**DATA IN THIS EXERCISE**.
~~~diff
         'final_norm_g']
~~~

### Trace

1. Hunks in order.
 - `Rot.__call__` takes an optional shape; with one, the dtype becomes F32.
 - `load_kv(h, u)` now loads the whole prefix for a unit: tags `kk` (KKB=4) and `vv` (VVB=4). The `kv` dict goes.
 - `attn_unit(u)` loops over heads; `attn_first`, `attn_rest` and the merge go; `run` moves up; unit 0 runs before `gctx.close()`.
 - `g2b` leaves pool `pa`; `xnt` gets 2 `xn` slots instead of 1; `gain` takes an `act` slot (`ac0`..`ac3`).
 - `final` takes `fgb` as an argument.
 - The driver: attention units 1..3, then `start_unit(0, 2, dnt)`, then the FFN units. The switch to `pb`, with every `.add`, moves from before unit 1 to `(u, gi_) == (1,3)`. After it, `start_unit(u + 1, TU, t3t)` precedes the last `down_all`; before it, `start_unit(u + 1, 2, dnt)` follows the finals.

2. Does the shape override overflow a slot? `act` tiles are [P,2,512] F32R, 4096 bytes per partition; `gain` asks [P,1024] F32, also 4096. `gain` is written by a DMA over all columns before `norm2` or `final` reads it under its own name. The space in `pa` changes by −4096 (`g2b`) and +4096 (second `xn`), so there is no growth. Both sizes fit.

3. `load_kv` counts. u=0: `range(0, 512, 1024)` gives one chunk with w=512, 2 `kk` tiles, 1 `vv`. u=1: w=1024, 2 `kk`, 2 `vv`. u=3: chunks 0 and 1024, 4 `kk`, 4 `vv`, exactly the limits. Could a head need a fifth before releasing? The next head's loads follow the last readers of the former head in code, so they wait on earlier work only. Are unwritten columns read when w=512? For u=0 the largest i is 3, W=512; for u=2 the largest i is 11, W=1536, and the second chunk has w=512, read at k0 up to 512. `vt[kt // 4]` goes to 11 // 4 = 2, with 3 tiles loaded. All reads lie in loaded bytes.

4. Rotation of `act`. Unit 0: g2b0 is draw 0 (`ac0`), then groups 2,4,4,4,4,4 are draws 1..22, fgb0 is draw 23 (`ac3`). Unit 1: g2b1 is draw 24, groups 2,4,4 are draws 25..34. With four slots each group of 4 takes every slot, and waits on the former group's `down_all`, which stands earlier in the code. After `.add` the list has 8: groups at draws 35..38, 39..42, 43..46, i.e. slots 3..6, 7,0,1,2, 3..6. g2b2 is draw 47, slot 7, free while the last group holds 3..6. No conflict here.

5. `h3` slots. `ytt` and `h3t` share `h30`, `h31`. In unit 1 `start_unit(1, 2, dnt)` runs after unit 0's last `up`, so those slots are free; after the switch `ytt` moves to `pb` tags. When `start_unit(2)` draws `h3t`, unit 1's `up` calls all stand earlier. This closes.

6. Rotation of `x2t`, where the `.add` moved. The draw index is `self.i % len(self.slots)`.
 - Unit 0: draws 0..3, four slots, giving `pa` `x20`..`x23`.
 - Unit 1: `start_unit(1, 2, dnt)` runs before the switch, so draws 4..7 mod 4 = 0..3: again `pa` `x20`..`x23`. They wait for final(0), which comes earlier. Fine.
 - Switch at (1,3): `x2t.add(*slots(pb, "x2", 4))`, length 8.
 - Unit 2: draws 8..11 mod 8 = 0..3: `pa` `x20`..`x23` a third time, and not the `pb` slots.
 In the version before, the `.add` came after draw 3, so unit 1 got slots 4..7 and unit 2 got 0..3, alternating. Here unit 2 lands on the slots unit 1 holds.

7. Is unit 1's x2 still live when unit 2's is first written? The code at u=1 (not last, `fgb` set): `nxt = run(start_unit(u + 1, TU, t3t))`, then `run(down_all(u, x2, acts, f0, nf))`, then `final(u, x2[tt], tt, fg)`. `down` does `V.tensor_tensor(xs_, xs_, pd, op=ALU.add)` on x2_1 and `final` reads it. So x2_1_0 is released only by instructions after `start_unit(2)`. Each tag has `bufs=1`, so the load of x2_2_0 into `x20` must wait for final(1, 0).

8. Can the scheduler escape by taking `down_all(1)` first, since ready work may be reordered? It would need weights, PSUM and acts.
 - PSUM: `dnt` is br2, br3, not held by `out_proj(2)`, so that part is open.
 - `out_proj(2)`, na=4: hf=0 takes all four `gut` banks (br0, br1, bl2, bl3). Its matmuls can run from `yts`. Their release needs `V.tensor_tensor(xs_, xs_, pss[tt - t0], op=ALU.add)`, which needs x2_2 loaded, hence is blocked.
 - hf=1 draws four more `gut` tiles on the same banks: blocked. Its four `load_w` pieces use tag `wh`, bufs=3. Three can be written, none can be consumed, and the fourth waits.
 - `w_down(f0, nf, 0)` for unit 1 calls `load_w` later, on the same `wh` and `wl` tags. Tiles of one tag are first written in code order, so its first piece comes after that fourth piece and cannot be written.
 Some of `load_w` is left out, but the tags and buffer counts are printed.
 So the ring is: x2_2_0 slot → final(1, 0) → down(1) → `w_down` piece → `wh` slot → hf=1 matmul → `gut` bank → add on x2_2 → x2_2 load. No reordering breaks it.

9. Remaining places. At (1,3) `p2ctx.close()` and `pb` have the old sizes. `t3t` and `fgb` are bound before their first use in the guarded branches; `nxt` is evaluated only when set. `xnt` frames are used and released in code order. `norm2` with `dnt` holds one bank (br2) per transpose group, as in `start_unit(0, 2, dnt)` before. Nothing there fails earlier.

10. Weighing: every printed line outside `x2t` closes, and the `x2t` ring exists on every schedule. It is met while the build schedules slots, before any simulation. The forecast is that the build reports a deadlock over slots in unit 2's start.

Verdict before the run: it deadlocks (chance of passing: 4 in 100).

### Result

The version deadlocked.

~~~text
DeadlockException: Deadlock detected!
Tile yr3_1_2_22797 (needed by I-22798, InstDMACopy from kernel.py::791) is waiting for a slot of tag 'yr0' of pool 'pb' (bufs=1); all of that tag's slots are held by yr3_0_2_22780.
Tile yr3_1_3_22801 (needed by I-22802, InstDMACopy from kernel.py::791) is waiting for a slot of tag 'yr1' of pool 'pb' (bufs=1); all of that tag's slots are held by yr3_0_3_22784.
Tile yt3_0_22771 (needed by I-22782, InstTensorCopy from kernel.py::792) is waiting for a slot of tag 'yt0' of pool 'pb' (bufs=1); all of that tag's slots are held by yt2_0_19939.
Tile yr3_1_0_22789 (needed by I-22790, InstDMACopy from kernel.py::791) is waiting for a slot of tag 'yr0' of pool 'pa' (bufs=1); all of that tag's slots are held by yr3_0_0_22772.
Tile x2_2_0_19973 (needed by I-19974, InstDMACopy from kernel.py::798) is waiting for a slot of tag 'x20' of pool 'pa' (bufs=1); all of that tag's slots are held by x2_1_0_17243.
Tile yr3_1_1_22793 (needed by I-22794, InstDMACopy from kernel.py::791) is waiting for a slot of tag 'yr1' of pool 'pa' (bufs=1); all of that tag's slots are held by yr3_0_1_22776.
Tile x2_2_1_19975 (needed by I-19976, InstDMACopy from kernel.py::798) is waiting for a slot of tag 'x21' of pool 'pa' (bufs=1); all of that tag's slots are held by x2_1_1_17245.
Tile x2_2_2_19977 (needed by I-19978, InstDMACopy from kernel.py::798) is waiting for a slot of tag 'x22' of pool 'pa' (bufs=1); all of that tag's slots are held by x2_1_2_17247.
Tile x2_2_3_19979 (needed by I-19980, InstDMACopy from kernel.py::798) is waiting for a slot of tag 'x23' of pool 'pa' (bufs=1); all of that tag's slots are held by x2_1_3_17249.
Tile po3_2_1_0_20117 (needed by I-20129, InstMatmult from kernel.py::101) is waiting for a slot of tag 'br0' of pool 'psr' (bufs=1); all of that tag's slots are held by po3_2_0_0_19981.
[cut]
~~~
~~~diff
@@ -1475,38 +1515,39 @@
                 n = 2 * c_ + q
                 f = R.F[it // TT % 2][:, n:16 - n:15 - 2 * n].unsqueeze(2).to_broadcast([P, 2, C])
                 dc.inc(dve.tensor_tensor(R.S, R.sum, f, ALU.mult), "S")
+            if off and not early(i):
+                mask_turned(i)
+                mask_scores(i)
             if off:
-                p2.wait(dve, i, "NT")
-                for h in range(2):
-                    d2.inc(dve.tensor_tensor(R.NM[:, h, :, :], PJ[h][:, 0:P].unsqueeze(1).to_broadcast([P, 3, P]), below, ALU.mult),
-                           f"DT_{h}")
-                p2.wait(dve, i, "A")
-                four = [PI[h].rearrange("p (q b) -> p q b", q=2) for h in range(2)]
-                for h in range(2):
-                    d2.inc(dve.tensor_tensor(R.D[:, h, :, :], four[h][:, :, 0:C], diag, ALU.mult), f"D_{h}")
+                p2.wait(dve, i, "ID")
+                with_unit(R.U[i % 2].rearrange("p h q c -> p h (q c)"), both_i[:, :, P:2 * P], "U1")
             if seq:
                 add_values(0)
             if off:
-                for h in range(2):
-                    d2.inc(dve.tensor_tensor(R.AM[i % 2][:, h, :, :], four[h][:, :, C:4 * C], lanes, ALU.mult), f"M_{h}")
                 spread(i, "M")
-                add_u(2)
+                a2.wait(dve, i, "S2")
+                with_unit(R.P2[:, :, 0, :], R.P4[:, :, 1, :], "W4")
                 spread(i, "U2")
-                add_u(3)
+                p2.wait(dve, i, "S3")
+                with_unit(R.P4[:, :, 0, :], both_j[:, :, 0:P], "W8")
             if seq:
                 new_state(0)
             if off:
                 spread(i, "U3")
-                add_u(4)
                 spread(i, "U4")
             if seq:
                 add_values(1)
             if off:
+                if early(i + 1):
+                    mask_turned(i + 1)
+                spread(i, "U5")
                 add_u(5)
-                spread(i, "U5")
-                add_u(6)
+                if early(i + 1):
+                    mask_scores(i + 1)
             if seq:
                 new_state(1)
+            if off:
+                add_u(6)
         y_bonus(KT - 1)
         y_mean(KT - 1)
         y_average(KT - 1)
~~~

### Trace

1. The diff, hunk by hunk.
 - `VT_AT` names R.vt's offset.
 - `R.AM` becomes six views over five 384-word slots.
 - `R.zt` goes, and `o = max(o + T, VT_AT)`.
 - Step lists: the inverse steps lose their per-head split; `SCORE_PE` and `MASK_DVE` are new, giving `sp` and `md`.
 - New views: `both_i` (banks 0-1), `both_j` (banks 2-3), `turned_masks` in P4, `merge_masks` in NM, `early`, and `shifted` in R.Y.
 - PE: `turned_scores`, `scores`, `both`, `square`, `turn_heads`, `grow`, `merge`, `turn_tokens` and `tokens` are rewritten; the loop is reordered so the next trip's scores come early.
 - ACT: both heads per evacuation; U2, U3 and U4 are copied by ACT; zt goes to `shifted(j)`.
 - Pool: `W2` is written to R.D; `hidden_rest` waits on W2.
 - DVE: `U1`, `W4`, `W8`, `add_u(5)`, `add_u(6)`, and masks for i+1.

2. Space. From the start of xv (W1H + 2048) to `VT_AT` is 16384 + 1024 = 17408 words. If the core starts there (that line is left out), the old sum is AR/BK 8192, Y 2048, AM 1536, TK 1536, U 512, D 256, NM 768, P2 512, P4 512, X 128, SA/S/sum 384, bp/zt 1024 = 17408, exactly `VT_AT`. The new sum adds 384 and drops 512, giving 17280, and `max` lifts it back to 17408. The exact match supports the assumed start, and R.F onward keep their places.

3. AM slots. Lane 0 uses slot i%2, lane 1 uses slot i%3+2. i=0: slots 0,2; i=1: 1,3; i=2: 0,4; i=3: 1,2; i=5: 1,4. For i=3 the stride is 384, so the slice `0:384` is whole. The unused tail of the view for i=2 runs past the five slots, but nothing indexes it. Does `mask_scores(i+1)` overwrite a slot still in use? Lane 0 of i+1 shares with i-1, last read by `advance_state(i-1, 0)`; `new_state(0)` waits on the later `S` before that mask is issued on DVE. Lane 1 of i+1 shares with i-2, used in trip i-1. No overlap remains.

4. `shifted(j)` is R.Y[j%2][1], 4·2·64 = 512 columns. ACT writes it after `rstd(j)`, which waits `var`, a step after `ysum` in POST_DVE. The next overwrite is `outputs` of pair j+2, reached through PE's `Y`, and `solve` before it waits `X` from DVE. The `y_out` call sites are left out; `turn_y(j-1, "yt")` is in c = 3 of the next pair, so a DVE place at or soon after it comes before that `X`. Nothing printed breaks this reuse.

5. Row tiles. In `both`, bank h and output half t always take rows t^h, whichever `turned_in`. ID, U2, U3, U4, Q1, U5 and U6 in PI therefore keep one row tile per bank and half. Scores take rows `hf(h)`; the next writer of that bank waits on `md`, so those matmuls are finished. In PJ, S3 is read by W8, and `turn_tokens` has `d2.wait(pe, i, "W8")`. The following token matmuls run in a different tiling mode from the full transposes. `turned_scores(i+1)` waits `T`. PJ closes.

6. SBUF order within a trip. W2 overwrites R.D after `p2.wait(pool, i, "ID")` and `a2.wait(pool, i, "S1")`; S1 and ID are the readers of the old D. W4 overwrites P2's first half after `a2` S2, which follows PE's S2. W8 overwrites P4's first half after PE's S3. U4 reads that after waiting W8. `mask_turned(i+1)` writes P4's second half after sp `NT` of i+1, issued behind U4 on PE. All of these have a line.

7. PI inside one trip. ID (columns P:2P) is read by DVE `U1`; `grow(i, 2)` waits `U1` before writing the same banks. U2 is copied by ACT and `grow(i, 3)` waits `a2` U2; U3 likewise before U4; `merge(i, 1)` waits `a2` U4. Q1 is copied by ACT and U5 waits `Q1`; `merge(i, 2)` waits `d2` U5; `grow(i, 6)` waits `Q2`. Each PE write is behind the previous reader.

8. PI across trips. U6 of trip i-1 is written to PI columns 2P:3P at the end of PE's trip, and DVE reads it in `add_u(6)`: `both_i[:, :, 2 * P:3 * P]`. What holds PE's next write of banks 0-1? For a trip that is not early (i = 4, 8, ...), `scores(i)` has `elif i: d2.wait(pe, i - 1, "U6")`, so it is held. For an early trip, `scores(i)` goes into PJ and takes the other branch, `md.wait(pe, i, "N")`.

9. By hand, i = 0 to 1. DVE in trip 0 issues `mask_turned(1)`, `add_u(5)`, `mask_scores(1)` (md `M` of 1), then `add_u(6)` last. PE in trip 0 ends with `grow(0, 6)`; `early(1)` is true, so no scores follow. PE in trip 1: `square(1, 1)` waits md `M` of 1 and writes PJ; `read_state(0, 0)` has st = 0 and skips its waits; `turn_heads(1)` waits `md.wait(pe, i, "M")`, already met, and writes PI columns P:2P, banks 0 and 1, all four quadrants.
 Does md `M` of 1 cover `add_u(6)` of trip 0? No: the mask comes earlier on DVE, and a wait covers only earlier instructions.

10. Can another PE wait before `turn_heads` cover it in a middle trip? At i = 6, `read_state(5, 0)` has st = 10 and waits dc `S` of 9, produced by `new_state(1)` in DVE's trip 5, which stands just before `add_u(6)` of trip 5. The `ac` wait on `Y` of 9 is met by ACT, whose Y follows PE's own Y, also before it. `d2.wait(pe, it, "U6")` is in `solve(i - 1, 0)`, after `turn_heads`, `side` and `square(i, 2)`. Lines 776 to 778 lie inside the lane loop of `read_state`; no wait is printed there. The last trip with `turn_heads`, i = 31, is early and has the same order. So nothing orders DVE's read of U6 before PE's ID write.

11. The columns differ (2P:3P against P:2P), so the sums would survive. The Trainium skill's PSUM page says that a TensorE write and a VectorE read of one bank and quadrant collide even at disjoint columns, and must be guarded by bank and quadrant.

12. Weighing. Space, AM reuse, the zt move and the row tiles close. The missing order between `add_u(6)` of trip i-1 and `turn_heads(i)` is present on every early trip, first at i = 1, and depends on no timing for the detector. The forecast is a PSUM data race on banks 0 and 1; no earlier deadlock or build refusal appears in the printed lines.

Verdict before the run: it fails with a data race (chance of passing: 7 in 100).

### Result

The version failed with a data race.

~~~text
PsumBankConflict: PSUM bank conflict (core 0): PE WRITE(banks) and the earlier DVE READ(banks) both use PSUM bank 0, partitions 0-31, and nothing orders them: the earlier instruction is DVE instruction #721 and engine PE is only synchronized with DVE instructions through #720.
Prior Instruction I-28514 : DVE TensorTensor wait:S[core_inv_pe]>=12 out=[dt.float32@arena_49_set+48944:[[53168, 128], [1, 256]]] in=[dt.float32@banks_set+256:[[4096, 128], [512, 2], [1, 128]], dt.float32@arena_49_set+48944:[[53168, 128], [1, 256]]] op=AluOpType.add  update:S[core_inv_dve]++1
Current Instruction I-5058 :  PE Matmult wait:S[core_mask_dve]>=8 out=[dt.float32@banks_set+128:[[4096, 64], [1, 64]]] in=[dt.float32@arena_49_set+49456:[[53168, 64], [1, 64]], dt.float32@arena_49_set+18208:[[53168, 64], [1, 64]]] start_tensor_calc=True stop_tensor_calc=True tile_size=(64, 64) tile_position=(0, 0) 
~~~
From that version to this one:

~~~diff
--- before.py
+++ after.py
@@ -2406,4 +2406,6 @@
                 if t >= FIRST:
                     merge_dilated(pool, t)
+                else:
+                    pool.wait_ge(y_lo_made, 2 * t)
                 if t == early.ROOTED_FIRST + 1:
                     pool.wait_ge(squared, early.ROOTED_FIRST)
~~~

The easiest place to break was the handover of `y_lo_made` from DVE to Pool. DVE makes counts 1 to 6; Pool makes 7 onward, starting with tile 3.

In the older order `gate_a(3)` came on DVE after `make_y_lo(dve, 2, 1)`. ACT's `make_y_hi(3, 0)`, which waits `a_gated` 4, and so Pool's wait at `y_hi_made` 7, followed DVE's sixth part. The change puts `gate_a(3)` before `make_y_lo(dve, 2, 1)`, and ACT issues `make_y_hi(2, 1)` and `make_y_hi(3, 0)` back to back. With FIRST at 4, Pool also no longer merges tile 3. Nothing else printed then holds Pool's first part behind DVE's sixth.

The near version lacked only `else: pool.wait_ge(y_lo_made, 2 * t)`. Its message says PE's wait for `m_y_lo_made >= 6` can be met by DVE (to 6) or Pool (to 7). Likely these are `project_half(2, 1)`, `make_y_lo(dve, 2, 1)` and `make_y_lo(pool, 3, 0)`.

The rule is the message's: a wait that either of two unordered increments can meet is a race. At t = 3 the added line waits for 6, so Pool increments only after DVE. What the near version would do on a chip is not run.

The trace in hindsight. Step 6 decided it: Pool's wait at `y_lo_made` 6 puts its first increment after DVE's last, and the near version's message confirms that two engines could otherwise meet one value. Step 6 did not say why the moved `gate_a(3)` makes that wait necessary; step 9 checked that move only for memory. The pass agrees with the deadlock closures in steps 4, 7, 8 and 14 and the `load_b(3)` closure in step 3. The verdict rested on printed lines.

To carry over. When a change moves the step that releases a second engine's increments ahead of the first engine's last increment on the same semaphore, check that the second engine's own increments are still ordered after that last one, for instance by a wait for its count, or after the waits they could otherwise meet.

**TASK DIRECTIONS**.
Within the data above, the span starting at the line containing "6. SBUF order" and ending at the line containing "7. PI inside" is to be retyped exactly, with no other lines.

**COMPLETED TASK**.
6. SBUF order within a trip. W2 overwrites R.D after `p2.wait(pool, i, "ID")` and `a2.wait(pool, i, "S1")`; S1 and ID are the readers of the old D. W4 overwrites P2's first half after `a2` S2, which follows PE's S2. W8 overwrites P4's first half after PE's S3. U4 reads that after waiting W8. `mask_turned(i+1)` writes P4's second half after sp `NT` of i+1, issued behind U4 on PE. All of these have a line.

7. PI inside one trip. ID (columns P:2P) is read by DVE `U1`; `grow(i, 2)` waits `U1` before writing the same banks. U2 is copied by ACT and `grow(i, 3)` waits `a2` U2; U3 likewise before U4; `merge(i, 1)` waits `a2` U4. Q1 is copied by ACT and U5 waits `Q1`; `merge(i, 2)` waits `d2` U5; `grow(i, 6)` waits `Q2`. Each PE write is behind the previous reader.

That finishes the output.